WHAT YOU SHOULD DO: Reproduce each line from the first in the data through the line that contains "0:256], gains[:, 16" exactly; give nothing else.

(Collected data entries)

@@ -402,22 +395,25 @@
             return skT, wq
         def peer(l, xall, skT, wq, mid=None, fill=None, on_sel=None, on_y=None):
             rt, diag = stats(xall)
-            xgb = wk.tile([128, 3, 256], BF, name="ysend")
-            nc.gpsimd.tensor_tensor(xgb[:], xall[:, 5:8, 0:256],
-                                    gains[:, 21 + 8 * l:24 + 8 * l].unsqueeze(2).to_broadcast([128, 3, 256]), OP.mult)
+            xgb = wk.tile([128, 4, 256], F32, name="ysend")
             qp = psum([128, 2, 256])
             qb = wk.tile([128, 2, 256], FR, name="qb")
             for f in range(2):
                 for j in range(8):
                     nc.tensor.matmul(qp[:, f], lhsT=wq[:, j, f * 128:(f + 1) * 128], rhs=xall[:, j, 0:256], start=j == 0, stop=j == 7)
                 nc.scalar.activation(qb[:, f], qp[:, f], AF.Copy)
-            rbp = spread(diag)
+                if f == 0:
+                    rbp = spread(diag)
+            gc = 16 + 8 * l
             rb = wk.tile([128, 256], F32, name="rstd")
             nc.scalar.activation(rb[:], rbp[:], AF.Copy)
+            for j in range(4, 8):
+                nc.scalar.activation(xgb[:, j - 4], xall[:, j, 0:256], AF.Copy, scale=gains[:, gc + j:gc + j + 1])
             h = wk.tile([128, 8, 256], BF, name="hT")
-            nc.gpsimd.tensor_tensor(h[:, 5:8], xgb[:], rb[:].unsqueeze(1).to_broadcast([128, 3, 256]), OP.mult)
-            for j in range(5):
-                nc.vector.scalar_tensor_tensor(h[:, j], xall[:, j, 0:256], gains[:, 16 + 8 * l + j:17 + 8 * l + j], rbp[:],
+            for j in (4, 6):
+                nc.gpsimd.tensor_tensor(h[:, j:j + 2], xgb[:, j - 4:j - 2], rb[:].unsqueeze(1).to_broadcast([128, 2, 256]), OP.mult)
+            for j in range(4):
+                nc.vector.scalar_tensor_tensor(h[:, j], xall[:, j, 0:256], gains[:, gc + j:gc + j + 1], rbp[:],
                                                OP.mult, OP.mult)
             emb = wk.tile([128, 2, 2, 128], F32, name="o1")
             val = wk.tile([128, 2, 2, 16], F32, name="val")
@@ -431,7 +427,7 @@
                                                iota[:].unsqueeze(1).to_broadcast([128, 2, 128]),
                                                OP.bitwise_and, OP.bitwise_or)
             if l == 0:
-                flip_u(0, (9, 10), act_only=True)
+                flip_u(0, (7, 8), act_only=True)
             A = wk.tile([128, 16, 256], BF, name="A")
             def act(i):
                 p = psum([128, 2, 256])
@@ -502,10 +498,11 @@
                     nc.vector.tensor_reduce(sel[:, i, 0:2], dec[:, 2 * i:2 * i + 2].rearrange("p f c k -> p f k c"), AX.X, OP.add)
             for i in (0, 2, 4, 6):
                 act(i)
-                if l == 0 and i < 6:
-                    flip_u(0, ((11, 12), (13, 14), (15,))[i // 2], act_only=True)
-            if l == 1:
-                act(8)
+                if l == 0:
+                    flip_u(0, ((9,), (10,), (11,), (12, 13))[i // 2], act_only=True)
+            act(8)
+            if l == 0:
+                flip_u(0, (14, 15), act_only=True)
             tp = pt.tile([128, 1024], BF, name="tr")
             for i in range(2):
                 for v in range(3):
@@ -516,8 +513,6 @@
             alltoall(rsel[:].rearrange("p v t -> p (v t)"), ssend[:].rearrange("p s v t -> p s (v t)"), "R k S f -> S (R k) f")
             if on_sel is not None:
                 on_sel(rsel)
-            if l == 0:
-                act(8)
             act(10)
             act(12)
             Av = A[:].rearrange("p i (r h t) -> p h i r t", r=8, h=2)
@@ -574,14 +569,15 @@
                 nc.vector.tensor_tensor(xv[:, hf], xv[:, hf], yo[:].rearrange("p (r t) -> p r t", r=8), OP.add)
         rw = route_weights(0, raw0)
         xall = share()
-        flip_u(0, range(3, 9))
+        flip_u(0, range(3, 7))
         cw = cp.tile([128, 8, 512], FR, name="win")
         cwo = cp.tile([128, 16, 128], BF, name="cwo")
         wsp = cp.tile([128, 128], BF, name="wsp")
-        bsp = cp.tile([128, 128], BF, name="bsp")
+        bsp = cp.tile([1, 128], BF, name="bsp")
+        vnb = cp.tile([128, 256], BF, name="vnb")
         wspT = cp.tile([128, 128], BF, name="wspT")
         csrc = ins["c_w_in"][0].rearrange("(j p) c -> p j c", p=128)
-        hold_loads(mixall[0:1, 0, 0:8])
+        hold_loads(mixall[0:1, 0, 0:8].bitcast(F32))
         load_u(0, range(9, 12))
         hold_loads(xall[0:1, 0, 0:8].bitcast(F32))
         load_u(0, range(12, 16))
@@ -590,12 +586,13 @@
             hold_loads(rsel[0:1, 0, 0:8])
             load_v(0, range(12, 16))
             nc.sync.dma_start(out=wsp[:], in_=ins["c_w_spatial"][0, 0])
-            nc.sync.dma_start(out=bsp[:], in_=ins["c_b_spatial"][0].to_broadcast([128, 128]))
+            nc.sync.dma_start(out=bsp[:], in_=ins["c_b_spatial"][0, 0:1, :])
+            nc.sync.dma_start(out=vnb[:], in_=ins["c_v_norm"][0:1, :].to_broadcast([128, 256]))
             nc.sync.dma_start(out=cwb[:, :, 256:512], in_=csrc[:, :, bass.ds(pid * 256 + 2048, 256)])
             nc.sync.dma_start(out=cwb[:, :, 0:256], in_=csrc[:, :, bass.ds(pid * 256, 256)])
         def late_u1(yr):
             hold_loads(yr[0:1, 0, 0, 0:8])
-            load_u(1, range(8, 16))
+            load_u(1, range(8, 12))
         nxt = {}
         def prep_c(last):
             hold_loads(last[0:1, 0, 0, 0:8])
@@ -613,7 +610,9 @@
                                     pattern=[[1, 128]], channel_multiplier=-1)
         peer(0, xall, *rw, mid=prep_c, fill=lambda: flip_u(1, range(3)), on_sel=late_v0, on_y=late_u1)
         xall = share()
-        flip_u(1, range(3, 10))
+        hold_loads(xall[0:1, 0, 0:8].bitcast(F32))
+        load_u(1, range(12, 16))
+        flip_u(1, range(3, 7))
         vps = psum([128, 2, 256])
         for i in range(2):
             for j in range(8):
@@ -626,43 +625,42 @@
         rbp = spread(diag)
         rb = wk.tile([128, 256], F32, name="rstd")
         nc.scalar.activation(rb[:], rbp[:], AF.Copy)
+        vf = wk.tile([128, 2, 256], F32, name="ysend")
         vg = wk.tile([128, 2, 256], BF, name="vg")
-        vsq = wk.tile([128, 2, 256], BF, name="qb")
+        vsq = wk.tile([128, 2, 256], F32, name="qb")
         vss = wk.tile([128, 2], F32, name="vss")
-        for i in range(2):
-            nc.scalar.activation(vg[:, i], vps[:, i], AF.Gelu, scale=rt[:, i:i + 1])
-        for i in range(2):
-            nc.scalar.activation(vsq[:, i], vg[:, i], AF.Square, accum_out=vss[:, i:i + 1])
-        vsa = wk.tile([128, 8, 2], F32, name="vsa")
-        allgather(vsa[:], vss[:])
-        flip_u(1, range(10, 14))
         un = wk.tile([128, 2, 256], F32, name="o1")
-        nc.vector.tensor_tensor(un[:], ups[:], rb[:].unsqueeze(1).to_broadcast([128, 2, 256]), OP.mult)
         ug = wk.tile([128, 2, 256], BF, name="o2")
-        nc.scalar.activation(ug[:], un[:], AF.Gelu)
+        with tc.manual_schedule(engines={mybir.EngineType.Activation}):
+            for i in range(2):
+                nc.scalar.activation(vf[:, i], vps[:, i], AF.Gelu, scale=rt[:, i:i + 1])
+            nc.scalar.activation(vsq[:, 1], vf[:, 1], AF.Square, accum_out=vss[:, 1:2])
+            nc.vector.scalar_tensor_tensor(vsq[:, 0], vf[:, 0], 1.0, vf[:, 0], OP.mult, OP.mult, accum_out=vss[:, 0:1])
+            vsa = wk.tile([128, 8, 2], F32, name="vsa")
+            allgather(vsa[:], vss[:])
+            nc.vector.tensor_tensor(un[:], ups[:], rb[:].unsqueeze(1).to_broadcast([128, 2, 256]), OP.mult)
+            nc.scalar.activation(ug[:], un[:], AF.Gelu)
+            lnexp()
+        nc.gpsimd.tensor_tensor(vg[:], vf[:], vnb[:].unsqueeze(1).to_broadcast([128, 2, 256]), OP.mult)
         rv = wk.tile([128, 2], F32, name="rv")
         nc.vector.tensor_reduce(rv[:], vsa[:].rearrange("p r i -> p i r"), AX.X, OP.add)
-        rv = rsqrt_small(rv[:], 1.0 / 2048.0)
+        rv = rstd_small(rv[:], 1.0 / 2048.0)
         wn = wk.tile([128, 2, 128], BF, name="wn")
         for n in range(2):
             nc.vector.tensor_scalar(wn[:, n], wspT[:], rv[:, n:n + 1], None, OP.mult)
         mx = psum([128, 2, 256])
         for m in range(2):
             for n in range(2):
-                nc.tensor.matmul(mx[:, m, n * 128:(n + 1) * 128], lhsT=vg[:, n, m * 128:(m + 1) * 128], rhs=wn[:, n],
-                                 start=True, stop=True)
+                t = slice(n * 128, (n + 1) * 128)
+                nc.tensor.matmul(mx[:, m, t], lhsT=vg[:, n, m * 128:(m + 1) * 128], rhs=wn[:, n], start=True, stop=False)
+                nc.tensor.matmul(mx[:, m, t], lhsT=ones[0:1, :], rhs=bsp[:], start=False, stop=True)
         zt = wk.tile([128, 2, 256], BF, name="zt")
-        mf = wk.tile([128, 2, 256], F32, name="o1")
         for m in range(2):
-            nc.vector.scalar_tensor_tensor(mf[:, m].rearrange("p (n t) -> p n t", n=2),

TASK SOLUTION:
@@ -402,22 +395,25 @@
             return skT, wq
         def peer(l, xall, skT, wq, mid=None, fill=None, on_sel=None, on_y=None):
             rt, diag = stats(xall)
-            xgb = wk.tile([128, 3, 256], BF, name="ysend")
-            nc.gpsimd.tensor_tensor(xgb[:], xall[:, 5:8, 0:256],
-                                    gains[:, 21 + 8 * l:24 + 8 * l].unsqueeze(2).to_broadcast([128, 3, 256]), OP.mult)
+            xgb = wk.tile([128, 4, 256], F32, name="ysend")
             qp = psum([128, 2, 256])
             qb = wk.tile([128, 2, 256], FR, name="qb")
             for f in range(2):
                 for j in range(8):
                     nc.tensor.matmul(qp[:, f], lhsT=wq[:, j, f * 128:(f + 1) * 128], rhs=xall[:, j, 0:256], start=j == 0, stop=j == 7)
                 nc.scalar.activation(qb[:, f], qp[:, f], AF.Copy)
-            rbp = spread(diag)
+                if f == 0:
+                    rbp = spread(diag)
+            gc = 16 + 8 * l
             rb = wk.tile([128, 256], F32, name="rstd")
             nc.scalar.activation(rb[:], rbp[:], AF.Copy)
+            for j in range(4, 8):
+                nc.scalar.activation(xgb[:, j - 4], xall[:, j, 0:256], AF.Copy, scale=gains[:, gc + j:gc + j + 1])
             h = wk.tile([128, 8, 256], BF, name="hT")
-            nc.gpsimd.tensor_tensor(h[:, 5:8], xgb[:], rb[:].unsqueeze(1).to_broadcast([128, 3, 256]), OP.mult)
-            for j in range(5):
-                nc.vector.scalar_tensor_tensor(h[:, j], xall[:, j, 0:256], gains[:, 16 + 8 * l + j:17 + 8 * l + j], rbp[:],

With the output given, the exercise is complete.